[Data excerpts]
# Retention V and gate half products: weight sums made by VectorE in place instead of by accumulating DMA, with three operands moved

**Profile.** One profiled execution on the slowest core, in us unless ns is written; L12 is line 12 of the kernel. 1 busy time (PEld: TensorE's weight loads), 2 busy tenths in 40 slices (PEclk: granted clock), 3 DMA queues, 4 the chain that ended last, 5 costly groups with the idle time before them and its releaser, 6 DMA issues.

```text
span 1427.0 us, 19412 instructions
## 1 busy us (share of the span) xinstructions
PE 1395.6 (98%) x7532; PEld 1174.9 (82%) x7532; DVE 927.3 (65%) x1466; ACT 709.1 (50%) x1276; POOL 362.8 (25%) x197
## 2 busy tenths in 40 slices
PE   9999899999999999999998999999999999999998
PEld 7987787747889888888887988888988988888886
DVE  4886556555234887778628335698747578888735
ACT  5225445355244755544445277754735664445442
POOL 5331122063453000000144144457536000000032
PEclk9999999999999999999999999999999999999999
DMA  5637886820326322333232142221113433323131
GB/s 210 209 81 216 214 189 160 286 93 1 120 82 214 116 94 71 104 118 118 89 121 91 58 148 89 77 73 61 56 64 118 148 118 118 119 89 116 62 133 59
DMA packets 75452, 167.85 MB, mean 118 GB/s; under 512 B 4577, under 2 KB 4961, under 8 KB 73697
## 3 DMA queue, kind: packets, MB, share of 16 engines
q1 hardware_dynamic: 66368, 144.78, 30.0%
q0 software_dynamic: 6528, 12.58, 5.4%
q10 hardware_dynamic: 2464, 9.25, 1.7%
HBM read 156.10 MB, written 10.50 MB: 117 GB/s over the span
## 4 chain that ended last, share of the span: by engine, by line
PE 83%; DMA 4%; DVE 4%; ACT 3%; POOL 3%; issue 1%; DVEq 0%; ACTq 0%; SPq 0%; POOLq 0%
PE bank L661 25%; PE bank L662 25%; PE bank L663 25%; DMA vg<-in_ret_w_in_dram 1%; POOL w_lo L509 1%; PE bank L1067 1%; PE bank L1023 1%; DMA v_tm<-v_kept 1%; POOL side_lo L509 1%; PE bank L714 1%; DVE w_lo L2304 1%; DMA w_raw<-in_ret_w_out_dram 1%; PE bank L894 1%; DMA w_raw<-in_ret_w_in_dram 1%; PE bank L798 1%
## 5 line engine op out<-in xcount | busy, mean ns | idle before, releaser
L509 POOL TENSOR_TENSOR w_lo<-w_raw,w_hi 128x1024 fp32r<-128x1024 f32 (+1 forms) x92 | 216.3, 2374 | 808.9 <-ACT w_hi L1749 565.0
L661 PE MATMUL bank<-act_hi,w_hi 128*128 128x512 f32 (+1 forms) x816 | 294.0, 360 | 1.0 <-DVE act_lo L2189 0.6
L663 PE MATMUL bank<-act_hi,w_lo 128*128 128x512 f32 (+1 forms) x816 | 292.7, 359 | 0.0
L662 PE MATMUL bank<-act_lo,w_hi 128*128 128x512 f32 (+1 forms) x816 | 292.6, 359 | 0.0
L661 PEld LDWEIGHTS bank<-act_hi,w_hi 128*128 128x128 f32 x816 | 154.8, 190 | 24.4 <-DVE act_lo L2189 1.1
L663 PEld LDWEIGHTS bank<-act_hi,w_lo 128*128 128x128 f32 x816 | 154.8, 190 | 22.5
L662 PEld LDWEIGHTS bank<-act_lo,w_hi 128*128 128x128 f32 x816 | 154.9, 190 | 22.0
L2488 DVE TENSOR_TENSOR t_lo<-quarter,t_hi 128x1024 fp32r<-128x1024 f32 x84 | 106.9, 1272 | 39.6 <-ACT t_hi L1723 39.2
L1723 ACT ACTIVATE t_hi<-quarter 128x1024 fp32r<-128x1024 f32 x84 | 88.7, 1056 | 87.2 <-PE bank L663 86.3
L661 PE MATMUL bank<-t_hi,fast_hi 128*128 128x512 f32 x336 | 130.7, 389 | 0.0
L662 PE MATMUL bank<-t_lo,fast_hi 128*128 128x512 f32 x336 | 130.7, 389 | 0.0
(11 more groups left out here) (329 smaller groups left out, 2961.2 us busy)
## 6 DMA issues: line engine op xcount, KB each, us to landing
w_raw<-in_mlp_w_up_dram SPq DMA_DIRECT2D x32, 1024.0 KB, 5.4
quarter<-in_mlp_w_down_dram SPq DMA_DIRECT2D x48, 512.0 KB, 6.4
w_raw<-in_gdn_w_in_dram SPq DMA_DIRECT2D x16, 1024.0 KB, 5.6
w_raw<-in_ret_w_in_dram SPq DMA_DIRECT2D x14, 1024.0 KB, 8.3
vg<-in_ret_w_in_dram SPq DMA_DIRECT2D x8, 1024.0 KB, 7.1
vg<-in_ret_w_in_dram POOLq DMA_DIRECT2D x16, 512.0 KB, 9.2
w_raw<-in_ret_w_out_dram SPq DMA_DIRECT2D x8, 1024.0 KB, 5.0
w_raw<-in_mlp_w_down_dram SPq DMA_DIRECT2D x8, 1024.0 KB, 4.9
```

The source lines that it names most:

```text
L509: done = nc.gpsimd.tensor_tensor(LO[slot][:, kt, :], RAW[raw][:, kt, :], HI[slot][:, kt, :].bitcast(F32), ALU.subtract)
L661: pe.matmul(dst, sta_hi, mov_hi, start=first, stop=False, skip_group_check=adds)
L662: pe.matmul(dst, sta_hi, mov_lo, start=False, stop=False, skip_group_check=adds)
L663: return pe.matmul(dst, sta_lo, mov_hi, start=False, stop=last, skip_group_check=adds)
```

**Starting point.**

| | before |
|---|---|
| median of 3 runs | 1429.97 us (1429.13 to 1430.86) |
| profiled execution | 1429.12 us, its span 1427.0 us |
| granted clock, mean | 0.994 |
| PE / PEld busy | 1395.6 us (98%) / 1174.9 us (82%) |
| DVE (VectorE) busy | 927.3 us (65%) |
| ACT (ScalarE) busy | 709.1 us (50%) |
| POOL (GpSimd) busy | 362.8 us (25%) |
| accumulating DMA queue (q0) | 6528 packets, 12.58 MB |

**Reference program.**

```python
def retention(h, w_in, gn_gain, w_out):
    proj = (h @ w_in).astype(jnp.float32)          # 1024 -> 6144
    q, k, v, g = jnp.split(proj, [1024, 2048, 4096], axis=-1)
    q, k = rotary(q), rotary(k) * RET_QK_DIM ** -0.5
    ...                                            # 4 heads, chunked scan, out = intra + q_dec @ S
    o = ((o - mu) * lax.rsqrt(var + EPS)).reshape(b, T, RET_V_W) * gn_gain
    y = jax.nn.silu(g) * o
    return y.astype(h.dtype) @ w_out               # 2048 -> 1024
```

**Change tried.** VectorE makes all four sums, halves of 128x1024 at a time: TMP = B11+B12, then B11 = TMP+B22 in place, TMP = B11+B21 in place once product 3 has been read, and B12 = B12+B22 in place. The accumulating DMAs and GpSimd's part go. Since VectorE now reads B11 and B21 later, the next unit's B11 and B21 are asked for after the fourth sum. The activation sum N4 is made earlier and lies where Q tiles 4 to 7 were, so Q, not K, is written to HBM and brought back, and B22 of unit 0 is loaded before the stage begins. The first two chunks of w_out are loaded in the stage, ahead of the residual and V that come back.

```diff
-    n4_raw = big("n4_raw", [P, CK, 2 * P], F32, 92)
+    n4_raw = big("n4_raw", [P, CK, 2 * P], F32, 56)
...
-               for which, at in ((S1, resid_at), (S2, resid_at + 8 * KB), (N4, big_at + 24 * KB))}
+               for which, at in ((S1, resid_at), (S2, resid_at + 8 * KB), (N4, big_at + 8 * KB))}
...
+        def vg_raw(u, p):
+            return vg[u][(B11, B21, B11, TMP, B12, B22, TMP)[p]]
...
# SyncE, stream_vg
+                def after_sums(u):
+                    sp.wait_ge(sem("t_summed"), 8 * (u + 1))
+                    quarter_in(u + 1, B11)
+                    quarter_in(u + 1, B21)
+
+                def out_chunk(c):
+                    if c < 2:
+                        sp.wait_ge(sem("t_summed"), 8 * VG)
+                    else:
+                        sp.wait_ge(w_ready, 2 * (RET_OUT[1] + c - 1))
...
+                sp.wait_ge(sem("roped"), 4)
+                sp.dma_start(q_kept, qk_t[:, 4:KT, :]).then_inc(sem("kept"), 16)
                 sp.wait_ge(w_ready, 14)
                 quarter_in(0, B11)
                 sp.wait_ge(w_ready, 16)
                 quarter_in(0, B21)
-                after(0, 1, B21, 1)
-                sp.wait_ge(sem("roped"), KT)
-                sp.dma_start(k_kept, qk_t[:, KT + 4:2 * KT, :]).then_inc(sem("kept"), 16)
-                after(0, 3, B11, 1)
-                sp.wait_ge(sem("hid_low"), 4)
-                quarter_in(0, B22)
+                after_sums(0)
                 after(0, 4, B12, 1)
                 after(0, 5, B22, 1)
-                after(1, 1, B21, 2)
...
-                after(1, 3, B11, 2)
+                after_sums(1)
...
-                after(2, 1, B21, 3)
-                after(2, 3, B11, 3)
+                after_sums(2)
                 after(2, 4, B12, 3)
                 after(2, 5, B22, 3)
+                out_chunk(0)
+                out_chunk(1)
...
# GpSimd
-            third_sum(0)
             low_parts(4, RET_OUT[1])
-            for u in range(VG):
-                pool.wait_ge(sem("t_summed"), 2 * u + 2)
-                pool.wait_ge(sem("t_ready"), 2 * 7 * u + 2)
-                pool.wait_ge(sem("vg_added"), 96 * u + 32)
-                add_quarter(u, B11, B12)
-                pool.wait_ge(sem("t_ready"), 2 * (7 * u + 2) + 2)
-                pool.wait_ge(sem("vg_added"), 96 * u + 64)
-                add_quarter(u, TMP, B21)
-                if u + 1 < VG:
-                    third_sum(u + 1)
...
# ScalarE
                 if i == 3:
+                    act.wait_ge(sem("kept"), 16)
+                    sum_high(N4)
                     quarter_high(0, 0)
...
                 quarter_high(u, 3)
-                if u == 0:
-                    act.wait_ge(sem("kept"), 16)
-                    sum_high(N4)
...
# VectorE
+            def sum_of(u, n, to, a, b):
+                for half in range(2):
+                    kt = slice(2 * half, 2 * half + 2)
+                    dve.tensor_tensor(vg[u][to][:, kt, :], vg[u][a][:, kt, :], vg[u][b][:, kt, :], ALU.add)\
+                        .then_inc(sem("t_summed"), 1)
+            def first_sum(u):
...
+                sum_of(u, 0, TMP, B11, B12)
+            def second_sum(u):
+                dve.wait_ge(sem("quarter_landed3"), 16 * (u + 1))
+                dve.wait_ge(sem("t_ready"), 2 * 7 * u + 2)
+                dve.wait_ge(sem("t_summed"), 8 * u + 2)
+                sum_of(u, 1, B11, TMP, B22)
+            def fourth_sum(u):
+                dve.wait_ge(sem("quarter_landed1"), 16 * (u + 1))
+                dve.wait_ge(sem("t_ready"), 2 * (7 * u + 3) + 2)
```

Exercise aim
The expected answer is a copy of each line above containing "forms".

Reply
L509 POOL TENSOR_TENSOR w_lo<-w_raw,w_hi 128x1024 fp32r<-128x1024 f32 (+1 forms) x92 | 216.3, 2374 | 808.9 <-ACT w_hi L1749 565.0
L661 PE MATMUL bank<-act_hi,w_hi 128*128 128x512 f32 (+1 forms) x816 | 294.0, 360 | 1.0 <-DVE act_lo L2189 0.6
L663 PE MATMUL bank<-act_hi,w_lo 128*128 128x512 f32 (+1 forms) x816 | 292.7, 359 | 0.0
L662 PE MATMUL bank<-act_lo,w_hi 128*128 128x512 f32 (+1 forms) x816 | 292.6, 359 | 0.0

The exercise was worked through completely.